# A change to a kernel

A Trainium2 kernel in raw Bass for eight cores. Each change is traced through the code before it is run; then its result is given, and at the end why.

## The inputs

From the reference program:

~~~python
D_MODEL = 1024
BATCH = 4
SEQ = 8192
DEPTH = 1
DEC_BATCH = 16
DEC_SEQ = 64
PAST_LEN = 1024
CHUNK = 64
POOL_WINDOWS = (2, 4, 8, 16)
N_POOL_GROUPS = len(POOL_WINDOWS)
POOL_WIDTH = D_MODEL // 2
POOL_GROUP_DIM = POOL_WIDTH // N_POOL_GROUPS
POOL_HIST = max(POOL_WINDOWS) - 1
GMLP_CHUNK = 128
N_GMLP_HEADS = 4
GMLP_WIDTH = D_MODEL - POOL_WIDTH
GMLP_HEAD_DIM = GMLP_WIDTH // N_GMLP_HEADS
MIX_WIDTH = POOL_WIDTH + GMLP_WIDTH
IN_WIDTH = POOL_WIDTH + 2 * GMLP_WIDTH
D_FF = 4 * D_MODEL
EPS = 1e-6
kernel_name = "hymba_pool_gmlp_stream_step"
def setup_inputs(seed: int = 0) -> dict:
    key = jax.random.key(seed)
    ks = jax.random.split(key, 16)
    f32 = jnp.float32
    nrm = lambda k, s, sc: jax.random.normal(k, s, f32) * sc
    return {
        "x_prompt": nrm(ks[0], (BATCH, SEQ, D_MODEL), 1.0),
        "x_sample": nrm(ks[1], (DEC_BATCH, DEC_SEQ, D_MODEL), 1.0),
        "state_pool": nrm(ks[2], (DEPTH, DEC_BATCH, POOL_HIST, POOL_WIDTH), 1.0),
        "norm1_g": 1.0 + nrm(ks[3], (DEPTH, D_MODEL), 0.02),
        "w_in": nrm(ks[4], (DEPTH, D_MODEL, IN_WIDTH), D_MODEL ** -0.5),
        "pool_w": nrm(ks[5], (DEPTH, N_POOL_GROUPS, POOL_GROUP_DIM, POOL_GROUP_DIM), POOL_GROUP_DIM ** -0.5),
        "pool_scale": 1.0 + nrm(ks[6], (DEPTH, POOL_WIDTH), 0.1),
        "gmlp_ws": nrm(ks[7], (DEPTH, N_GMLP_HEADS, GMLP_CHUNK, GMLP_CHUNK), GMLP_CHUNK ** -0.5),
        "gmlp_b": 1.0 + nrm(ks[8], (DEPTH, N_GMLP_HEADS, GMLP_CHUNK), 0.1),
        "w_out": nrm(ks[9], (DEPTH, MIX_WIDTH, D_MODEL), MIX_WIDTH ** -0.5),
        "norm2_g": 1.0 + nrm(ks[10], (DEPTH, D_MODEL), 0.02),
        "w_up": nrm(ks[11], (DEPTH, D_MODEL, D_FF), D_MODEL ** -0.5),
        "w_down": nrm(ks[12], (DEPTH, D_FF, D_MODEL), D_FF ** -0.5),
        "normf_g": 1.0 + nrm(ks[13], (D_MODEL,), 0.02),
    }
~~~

Task description: Please copy out every line of the preceding listing that carries "random".

Solution for this task:
    key = jax.random.key(seed)
    ks = jax.random.split(key, 16)
    nrm = lambda k, s, sc: jax.random.normal(k, s, f32) * sc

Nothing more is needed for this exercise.